ACTIVITY: When a line in the data below includes "noise", pick it out and copy it.

EXCERPTED RECORDS:

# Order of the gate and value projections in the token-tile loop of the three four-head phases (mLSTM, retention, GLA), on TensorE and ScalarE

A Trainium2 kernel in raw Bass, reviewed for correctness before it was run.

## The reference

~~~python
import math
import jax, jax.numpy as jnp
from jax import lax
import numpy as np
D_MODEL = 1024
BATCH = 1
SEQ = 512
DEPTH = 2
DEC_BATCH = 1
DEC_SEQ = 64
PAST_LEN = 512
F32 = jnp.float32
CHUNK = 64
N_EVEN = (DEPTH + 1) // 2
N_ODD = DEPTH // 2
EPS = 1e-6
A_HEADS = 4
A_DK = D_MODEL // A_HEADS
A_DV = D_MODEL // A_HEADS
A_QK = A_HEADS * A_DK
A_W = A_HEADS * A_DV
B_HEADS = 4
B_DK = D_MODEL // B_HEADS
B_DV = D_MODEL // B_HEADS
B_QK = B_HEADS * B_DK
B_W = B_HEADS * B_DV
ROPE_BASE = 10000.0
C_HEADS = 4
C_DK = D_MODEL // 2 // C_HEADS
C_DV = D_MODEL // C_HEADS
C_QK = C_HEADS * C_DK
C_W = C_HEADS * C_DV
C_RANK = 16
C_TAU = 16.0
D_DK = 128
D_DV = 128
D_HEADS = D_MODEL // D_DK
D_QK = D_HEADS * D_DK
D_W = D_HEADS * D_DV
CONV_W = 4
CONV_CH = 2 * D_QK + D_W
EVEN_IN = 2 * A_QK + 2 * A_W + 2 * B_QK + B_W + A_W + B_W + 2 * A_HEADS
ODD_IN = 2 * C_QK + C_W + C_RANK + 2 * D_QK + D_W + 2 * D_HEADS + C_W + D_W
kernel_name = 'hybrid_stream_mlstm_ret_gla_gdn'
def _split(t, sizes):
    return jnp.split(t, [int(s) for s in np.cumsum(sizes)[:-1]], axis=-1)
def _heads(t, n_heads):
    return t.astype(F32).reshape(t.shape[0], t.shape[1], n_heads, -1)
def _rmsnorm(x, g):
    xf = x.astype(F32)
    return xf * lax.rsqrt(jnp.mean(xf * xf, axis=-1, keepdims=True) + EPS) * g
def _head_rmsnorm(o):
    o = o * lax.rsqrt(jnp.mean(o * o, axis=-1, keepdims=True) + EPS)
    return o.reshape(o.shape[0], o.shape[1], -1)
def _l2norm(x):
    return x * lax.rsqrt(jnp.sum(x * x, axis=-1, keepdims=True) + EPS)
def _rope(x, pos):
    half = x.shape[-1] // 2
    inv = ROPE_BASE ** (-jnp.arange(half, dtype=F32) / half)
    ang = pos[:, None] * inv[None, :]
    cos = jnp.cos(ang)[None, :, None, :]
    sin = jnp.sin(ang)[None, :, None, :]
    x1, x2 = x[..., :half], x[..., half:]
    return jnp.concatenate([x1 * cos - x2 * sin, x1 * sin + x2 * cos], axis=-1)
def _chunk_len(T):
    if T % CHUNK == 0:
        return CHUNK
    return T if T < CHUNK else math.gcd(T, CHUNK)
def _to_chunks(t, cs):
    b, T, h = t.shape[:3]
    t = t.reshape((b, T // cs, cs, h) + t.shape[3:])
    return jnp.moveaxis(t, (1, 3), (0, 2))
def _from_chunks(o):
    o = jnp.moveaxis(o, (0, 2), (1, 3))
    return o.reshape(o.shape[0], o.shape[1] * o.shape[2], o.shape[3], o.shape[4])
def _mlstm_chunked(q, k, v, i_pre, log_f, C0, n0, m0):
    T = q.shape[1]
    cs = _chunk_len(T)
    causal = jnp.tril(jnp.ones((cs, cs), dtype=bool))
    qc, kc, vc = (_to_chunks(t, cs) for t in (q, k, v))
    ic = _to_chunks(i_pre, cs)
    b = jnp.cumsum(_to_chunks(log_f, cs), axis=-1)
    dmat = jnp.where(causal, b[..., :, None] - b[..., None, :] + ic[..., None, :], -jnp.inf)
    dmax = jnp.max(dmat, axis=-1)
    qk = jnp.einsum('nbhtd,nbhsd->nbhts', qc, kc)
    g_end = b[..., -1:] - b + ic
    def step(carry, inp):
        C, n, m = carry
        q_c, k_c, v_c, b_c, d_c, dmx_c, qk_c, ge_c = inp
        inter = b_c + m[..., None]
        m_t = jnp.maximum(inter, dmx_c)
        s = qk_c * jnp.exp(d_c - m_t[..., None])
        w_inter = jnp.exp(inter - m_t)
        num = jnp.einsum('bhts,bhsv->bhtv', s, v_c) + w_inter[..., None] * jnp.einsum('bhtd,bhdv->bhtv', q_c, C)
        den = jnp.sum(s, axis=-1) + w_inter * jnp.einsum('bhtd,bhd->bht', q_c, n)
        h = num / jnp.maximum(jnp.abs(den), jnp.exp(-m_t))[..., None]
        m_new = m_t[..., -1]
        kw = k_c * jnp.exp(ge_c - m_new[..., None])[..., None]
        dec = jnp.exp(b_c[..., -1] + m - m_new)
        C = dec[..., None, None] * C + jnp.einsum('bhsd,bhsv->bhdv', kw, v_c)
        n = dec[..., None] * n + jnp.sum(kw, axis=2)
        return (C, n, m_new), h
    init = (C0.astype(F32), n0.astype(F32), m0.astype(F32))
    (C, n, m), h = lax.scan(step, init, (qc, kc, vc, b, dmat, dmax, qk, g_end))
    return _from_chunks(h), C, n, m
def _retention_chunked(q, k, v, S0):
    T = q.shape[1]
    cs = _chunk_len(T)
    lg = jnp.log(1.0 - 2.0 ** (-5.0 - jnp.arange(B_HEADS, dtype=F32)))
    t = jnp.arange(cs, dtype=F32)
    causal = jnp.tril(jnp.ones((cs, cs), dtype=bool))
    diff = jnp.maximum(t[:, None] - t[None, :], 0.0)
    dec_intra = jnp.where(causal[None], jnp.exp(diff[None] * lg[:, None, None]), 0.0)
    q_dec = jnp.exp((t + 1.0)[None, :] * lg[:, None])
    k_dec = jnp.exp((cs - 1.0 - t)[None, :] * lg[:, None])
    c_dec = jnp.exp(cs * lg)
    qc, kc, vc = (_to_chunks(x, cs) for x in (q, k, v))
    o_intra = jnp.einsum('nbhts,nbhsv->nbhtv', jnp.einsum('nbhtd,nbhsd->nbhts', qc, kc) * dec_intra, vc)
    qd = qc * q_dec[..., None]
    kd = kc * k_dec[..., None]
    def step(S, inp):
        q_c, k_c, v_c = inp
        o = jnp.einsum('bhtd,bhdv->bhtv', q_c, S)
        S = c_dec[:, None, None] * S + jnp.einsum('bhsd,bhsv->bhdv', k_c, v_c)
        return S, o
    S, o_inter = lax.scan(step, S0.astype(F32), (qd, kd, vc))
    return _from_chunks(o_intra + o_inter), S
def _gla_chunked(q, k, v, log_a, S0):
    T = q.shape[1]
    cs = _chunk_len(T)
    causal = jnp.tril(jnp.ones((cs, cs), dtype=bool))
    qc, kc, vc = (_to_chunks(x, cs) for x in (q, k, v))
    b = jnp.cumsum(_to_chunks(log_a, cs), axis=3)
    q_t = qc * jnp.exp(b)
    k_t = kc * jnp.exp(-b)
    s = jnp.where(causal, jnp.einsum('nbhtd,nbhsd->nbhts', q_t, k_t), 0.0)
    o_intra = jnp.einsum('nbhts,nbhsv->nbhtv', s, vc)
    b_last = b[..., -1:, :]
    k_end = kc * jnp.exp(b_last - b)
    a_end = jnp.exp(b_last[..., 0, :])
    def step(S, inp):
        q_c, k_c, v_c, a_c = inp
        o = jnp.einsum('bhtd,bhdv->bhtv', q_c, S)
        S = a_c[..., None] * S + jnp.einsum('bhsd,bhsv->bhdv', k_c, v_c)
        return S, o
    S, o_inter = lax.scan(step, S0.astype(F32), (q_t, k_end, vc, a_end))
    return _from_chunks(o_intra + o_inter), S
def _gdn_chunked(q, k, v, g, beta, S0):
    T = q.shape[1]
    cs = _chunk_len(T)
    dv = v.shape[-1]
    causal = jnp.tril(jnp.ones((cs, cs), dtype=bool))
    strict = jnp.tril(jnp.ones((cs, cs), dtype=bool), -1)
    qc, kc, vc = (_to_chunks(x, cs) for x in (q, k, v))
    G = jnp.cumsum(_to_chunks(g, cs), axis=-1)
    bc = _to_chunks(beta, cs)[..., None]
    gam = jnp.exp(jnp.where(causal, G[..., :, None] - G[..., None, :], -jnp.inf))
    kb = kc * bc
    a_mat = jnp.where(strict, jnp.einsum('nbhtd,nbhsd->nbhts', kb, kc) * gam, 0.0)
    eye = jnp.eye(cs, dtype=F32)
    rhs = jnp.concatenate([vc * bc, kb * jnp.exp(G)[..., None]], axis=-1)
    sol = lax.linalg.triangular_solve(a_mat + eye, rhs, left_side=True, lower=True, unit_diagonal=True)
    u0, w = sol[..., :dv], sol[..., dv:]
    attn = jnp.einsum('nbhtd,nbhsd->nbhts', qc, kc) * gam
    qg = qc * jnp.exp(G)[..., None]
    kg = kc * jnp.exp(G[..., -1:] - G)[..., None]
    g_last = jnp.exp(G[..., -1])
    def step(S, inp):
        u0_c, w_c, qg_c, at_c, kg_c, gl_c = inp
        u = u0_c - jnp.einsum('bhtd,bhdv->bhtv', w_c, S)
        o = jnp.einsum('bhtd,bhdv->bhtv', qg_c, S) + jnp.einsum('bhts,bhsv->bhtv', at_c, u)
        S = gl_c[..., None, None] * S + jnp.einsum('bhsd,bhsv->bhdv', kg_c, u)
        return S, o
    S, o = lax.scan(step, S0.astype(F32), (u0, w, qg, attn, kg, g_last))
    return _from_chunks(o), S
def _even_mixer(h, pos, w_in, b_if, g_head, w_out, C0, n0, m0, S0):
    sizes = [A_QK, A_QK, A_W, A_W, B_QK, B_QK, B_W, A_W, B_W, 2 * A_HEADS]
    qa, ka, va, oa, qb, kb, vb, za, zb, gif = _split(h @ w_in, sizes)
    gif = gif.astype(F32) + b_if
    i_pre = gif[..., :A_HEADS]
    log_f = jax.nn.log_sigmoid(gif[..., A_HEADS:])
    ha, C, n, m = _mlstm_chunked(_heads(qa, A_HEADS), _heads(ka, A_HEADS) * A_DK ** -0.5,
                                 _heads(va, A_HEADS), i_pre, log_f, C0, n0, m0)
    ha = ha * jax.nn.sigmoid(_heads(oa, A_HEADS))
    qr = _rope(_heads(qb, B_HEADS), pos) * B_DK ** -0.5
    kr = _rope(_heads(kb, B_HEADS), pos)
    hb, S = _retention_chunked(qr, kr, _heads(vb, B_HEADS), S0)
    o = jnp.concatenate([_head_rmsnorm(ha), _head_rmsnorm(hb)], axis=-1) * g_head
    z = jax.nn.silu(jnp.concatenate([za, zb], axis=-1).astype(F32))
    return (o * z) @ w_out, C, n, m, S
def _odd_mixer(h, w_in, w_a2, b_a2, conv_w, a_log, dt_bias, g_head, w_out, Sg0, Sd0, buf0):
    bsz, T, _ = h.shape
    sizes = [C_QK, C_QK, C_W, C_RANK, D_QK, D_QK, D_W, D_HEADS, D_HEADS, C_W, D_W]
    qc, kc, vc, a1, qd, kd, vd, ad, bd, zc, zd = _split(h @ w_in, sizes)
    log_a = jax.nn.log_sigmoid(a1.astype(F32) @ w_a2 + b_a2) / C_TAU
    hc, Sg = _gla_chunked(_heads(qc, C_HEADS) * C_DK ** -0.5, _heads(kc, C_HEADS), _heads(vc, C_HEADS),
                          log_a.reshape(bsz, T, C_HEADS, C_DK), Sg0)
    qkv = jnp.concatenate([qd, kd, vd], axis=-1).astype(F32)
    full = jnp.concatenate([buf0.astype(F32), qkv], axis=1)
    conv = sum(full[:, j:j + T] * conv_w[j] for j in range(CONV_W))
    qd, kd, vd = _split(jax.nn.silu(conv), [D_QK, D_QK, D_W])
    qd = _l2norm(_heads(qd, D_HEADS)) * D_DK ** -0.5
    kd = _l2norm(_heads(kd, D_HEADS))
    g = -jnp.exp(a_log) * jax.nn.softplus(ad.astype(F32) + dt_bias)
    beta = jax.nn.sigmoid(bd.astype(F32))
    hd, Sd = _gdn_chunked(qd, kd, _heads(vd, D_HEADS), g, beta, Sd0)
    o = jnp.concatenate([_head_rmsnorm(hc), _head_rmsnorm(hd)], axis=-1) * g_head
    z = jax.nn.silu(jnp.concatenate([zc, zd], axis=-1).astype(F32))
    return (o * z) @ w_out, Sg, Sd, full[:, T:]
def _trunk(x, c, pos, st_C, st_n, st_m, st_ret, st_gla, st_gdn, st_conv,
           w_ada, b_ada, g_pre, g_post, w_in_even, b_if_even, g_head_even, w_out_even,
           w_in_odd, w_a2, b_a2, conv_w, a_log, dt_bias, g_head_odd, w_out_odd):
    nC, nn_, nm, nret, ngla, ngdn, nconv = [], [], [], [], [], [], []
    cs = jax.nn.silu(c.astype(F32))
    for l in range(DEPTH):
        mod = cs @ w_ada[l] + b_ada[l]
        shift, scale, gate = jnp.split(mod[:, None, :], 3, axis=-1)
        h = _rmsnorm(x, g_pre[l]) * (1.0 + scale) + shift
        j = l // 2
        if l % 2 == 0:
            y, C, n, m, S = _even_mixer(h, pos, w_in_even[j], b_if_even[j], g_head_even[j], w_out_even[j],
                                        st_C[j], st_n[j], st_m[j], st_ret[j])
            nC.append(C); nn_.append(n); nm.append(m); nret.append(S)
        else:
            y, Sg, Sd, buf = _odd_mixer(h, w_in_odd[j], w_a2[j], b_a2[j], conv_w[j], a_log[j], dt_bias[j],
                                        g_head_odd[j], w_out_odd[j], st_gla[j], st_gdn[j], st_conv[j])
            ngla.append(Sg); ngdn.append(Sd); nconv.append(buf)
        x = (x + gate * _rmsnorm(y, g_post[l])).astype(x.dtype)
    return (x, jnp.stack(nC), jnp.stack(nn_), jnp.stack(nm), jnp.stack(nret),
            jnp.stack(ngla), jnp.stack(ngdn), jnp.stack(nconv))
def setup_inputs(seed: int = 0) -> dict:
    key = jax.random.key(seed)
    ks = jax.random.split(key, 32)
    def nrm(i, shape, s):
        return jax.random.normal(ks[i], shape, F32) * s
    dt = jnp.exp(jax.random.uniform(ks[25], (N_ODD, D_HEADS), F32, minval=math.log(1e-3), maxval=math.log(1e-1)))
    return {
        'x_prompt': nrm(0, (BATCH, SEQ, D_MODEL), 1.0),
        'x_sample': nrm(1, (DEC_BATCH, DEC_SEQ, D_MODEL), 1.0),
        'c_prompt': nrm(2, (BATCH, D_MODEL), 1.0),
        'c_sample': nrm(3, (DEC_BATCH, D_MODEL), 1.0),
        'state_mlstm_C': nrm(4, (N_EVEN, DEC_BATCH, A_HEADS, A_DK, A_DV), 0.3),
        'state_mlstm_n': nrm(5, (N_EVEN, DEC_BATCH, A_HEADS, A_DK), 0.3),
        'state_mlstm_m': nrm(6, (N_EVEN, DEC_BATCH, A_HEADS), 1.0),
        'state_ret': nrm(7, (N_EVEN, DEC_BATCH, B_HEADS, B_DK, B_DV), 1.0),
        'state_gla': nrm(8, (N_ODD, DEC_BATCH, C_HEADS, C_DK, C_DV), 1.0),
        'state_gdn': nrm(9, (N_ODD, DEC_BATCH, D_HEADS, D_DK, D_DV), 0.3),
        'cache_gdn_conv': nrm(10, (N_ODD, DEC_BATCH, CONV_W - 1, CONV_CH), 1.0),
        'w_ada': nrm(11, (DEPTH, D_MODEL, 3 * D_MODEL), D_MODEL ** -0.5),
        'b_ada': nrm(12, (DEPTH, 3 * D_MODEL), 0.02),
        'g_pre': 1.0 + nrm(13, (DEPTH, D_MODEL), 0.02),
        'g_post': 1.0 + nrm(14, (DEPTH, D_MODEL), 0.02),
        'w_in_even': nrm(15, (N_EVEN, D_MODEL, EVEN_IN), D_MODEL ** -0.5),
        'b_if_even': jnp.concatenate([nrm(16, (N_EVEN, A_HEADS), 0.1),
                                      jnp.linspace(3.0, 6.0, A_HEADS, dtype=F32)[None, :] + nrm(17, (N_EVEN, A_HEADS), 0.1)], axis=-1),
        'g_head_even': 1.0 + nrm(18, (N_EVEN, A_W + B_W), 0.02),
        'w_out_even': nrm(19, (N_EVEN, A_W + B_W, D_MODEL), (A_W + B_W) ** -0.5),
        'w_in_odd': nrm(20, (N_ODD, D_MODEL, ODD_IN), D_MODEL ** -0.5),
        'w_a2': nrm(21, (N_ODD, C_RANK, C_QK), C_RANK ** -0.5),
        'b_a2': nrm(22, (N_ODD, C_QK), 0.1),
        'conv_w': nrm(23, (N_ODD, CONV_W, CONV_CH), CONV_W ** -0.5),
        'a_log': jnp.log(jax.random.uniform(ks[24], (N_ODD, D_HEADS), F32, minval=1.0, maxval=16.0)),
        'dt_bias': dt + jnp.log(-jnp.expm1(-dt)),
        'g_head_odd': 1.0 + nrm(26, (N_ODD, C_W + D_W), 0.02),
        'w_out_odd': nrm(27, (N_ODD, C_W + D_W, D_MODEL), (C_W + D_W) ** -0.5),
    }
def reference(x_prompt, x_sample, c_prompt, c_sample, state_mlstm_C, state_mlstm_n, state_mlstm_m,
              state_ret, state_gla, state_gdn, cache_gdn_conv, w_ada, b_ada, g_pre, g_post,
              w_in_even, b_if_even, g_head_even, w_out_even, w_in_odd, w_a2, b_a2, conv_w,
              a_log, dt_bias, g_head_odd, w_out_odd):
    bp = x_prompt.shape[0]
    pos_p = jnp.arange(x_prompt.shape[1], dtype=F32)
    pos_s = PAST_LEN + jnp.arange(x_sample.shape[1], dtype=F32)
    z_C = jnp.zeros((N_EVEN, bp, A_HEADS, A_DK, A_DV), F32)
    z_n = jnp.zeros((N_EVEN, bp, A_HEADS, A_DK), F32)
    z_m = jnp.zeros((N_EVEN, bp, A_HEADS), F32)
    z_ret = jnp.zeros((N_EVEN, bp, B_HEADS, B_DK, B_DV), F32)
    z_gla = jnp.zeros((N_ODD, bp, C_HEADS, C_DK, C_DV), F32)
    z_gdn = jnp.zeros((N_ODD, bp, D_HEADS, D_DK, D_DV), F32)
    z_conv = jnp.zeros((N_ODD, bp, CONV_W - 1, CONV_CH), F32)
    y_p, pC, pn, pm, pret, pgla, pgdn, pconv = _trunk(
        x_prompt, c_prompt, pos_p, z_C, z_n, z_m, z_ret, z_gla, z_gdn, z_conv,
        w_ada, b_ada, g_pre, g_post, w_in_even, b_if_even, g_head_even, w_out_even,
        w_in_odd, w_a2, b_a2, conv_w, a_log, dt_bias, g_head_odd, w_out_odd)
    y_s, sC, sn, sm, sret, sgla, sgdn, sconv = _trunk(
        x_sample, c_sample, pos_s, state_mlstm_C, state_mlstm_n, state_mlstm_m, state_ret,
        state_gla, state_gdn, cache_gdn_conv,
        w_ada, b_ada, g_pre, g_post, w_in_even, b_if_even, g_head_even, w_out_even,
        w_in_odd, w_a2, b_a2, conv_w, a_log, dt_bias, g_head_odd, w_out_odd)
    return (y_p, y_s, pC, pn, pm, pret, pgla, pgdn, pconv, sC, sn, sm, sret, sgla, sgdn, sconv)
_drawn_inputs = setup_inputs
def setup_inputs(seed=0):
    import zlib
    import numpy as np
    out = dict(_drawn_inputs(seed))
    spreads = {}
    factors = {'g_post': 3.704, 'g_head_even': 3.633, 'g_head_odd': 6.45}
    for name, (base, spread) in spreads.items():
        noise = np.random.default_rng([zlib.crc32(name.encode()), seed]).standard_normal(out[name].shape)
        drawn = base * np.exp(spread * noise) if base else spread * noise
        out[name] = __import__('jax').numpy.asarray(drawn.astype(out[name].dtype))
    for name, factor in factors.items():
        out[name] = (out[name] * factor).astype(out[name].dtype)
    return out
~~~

TASK RESPONSE:
        noise = np.random.default_rng([zlib.crc32(name.encode()), seed]).standard_normal(out[name].shape)
        drawn = base * np.exp(spread * noise) if base else spread * noise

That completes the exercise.